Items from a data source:
-- -- --

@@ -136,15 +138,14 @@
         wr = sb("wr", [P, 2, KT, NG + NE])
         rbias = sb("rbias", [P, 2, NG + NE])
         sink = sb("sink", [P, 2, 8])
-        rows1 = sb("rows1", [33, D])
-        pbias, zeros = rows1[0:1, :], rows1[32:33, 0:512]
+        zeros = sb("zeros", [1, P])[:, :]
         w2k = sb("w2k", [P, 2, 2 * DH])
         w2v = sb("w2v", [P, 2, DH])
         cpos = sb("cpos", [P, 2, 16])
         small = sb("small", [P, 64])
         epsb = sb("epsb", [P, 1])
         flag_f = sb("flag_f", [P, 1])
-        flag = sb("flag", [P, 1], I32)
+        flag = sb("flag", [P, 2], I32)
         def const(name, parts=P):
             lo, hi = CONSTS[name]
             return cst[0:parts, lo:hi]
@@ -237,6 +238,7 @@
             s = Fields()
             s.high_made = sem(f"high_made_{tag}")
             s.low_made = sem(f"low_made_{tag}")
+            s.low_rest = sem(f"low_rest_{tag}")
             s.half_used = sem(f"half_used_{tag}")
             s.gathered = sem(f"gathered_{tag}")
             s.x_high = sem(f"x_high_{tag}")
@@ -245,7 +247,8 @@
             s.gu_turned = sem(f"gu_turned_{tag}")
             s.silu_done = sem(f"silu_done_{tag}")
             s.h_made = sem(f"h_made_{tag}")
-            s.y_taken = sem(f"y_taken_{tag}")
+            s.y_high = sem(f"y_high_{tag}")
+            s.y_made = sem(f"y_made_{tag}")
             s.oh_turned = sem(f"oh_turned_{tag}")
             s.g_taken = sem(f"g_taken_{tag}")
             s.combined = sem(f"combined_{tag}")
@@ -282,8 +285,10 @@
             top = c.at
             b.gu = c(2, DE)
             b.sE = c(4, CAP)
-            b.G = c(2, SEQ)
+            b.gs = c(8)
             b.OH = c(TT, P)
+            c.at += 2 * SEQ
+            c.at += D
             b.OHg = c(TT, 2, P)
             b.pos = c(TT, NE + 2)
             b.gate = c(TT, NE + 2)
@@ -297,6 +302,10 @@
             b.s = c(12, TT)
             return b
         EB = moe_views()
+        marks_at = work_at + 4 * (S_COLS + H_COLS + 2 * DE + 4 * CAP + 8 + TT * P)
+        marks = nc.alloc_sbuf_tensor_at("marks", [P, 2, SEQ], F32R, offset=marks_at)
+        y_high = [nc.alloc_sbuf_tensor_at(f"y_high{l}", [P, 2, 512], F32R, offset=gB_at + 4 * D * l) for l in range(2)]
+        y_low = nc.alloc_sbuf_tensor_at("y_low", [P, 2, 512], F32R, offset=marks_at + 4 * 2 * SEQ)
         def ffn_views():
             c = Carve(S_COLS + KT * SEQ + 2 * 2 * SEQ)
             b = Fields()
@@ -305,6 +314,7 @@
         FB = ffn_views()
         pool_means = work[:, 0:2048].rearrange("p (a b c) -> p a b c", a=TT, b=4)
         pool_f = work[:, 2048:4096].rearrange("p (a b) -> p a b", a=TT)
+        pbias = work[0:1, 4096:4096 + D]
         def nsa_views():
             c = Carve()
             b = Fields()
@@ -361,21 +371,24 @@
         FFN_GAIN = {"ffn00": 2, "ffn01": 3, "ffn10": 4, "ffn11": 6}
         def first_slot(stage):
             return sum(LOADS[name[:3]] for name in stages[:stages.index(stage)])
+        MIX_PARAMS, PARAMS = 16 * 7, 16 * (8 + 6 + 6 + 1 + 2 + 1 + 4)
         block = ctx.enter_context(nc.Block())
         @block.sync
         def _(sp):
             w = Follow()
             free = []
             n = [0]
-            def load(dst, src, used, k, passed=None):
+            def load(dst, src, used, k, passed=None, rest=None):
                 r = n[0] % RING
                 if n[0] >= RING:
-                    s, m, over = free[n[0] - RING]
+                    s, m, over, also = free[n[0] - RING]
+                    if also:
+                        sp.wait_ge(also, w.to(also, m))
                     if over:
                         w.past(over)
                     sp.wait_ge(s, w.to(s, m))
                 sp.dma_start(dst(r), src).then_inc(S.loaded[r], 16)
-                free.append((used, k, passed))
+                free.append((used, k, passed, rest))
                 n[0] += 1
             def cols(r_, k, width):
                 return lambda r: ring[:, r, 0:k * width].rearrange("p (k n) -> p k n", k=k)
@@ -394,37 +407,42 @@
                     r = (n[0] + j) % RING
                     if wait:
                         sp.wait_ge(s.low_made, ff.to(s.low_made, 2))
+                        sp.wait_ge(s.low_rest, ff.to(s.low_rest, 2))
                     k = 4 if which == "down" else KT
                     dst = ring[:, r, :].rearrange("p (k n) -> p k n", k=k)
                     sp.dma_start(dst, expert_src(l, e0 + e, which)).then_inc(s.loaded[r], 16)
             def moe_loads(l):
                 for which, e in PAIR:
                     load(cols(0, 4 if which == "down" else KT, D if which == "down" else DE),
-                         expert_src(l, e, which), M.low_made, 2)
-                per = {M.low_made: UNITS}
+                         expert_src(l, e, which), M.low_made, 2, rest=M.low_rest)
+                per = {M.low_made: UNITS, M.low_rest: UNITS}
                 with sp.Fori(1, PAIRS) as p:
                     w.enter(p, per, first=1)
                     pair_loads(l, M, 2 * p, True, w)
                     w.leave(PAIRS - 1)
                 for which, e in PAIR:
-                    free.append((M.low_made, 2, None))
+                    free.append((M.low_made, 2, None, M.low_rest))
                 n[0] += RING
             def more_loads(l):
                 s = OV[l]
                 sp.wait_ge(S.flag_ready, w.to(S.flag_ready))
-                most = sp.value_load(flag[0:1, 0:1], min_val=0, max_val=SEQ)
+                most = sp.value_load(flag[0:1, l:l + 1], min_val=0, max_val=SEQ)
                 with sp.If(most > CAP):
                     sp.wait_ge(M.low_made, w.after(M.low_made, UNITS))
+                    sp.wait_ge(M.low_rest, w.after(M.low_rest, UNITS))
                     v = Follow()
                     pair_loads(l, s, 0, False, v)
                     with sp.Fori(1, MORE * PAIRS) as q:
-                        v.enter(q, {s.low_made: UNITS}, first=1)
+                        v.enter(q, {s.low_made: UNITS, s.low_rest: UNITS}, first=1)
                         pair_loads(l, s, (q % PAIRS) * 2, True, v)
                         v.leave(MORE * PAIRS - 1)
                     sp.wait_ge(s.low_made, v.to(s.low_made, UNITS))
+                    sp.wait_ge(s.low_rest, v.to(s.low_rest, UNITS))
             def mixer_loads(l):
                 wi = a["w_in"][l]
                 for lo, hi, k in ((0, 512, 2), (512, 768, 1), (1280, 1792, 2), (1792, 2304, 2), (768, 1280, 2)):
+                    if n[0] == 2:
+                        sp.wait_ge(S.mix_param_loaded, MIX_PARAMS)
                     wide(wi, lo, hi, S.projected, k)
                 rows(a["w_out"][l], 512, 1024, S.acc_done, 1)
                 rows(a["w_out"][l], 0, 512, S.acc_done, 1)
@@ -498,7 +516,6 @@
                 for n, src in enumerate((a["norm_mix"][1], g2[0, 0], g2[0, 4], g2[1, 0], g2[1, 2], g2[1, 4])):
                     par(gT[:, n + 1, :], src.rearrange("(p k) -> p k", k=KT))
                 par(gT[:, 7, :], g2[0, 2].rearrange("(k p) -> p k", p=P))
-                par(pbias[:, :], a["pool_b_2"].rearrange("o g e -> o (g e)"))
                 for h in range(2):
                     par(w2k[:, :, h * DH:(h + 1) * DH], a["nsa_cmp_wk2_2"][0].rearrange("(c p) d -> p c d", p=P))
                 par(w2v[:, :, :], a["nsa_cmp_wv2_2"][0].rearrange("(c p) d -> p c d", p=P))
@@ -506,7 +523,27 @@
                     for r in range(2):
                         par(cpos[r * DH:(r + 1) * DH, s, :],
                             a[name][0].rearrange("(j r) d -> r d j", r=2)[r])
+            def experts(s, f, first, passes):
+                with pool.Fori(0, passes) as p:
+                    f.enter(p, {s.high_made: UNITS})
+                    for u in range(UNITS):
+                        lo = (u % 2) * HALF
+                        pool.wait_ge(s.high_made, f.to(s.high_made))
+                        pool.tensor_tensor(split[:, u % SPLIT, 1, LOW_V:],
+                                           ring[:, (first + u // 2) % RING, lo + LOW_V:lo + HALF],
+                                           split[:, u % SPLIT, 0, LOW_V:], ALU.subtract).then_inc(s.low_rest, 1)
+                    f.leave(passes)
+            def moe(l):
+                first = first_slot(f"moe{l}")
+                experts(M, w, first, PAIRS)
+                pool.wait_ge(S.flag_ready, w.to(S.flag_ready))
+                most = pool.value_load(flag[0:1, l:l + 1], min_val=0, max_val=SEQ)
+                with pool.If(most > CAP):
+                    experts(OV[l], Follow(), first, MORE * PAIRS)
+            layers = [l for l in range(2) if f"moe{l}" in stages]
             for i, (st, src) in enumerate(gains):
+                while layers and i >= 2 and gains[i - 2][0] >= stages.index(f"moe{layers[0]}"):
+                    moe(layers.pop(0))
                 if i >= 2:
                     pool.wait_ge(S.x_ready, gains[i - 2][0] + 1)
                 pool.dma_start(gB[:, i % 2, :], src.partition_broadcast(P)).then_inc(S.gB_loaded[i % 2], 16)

-- -- --

TASK PROMPT: Each line above that has the word "None" should be copied.

RESULT:
-            def load(dst, src, used, k, passed=None):
+            def load(dst, src, used, k, passed=None, rest=None):
-                    free.append((M.low_made, 2, None))
+                    free.append((M.low_made, 2, None, M.low_rest))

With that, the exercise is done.